-- Exercise material follows --

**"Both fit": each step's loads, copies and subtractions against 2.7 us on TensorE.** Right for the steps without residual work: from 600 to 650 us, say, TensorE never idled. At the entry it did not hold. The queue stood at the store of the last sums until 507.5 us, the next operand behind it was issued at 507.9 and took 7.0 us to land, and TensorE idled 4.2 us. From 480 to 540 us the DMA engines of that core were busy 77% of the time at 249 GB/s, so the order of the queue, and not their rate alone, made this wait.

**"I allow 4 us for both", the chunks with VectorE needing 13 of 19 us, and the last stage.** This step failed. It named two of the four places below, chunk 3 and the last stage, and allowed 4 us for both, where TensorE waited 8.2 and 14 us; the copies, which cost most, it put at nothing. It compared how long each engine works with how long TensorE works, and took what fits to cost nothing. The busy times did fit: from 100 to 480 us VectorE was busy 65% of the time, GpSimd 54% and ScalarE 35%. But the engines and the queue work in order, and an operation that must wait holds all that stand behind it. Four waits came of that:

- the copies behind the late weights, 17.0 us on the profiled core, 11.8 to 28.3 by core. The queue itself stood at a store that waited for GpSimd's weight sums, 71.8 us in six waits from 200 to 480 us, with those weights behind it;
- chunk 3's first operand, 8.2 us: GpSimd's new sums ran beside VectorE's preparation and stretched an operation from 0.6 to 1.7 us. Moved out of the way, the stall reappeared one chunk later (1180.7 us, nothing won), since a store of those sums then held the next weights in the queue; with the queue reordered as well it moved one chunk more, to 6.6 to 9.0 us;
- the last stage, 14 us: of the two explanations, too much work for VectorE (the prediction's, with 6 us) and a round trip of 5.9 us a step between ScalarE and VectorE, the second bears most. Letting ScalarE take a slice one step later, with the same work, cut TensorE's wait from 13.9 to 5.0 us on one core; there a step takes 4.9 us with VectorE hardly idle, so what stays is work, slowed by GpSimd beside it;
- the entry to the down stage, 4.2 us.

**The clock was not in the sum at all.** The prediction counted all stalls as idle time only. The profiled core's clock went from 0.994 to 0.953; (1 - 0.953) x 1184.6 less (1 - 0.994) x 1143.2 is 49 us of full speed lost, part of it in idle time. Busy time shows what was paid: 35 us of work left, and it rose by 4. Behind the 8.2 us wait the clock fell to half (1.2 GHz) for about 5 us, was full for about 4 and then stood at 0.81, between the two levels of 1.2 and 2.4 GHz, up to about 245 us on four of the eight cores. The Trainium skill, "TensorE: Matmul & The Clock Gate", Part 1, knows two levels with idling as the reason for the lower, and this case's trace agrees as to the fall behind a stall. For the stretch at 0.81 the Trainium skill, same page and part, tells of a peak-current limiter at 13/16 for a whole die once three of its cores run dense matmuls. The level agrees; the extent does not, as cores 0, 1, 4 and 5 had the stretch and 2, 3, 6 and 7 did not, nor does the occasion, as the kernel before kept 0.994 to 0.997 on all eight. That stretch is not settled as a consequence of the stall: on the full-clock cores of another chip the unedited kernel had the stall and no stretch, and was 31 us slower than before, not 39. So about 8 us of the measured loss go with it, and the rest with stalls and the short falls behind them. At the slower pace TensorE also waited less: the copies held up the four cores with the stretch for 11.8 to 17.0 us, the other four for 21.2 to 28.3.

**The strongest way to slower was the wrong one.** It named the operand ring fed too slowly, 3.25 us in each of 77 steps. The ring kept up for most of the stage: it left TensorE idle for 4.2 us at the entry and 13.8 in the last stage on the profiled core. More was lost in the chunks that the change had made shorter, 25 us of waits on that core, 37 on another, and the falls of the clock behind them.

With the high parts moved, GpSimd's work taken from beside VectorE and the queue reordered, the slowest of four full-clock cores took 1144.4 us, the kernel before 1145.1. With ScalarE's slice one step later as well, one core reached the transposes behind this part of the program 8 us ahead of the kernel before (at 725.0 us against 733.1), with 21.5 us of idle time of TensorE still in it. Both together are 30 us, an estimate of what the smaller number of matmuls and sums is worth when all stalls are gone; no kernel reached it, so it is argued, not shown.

-- Exercise material concluded --

*Instructions to follow*.
Please give the full set of data again exactly.

*Reply*.
**"Both fit": each step's loads, copies and subtractions against 2.7 us on TensorE.** Right for the steps without residual work: from 600 to 650 us, say, TensorE never idled. At the entry it did not hold. The queue stood at the store of the last sums until 507.5 us, the next operand behind it was issued at 507.9 and took 7.0 us to land, and TensorE idled 4.2 us. From 480 to 540 us the DMA engines of that core were busy 77% of the time at 249 GB/s, so the order of the queue, and not their rate alone, made this wait.

**"I allow 4 us for both", the chunks with VectorE needing 13 of 19 us, and the last stage.** This step failed. It named two of the four places below, chunk 3 and the last stage, and allowed 4 us for both, where TensorE waited 8.2 and 14 us; the copies, which cost most, it put at nothing. It compared how long each engine works with how long TensorE works, and took what fits to cost nothing. The busy times did fit: from 100 to 480 us VectorE was busy 65% of the time, GpSimd 54% and ScalarE 35%. But the engines and the queue work in order, and an operation that must wait holds all that stand behind it. Four waits came of that:

- the copies behind the late weights, 17.0 us on the profiled core, 11.8 to 28.3 by core. The queue itself stood at a store that waited for GpSimd's weight sums, 71.8 us in six waits from 200 to 480 us, with those weights behind it;
- chunk 3's first operand, 8.2 us: GpSimd's new sums ran beside VectorE's preparation and stretched an operation from 0.6 to 1.7 us. Moved out of the way, the stall reappeared one chunk later (1180.7 us, nothing won), since a store of those sums then held the next weights in the queue; with the queue reordered as well it moved one chunk more, to 6.6 to 9.0 us;
- the last stage, 14 us: of the two explanations, too much work for VectorE (the prediction's, with 6 us) and a round trip of 5.9 us a step between ScalarE and VectorE, the second bears most. Letting ScalarE take a slice one step later, with the same work, cut TensorE's wait from 13.9 to 5.0 us on one core; there a step takes 4.9 us with VectorE hardly idle, so what stays is work, slowed by GpSimd beside it;
- the entry to the down stage, 4.2 us.

**The clock was not in the sum at all.** The prediction counted all stalls as idle time only. The profiled core's clock went from 0.994 to 0.953; (1 - 0.953) x 1184.6 less (1 - 0.994) x 1143.2 is 49 us of full speed lost, part of it in idle time. Busy time shows what was paid: 35 us of work left, and it rose by 4. Behind the 8.2 us wait the clock fell to half (1.2 GHz) for about 5 us, was full for about 4 and then stood at 0.81, between the two levels of 1.2 and 2.4 GHz, up to about 245 us on four of the eight cores. The Trainium skill, "TensorE: Matmul & The Clock Gate", Part 1, knows two levels with idling as the reason for the lower, and this case's trace agrees as to the fall behind a stall. For the stretch at 0.81 the Trainium skill, same page and part, tells of a peak-current limiter at 13/16 for a whole die once three of its cores run dense matmuls. The level agrees; the extent does not, as cores 0, 1, 4 and 5 had the stretch and 2, 3, 6 and 7 did not, nor does the occasion, as the kernel before kept 0.994 to 0.997 on all eight. That stretch is not settled as a consequence of the stall: on the full-clock cores of another chip the unedited kernel had the stall and no stretch, and was 31 us slower than before, not 39. So about 8 us of the measured loss go with it, and the rest with stalls and the short falls behind them. At the slower pace TensorE also waited less: the copies held up the four cores with the stretch for 11.8 to 17.0 us, the other four for 21.2 to 28.3.

**The strongest way to slower was the wrong one.** It named the operand ring fed too slowly, 3.25 us in each of 77 steps. The ring kept up for most of the stage: it left TensorE idle for 4.2 us at the entry and 13.8 in the last stage on the profiled core. More was lost in the chunks that the change had made shorter, 25 us of waits on that core, 37 on another, and the falls of the clock behind them.

With the high parts moved, GpSimd's work taken from beside VectorE and the queue reordered, the slowest of four full-clock cores took 1144.4 us, the kernel before 1145.1. With ScalarE's slice one step later as well, one core reached the transposes behind this part of the program 8 us ahead of the kernel before (at 725.0 us against 733.1), with 21.5 us of idle time of TensorE still in it. Both together are 30 us, an estimate of what the smaller number of matmuls and sums is worth when all stalls are gone; no kernel reached it, so it is argued, not shown.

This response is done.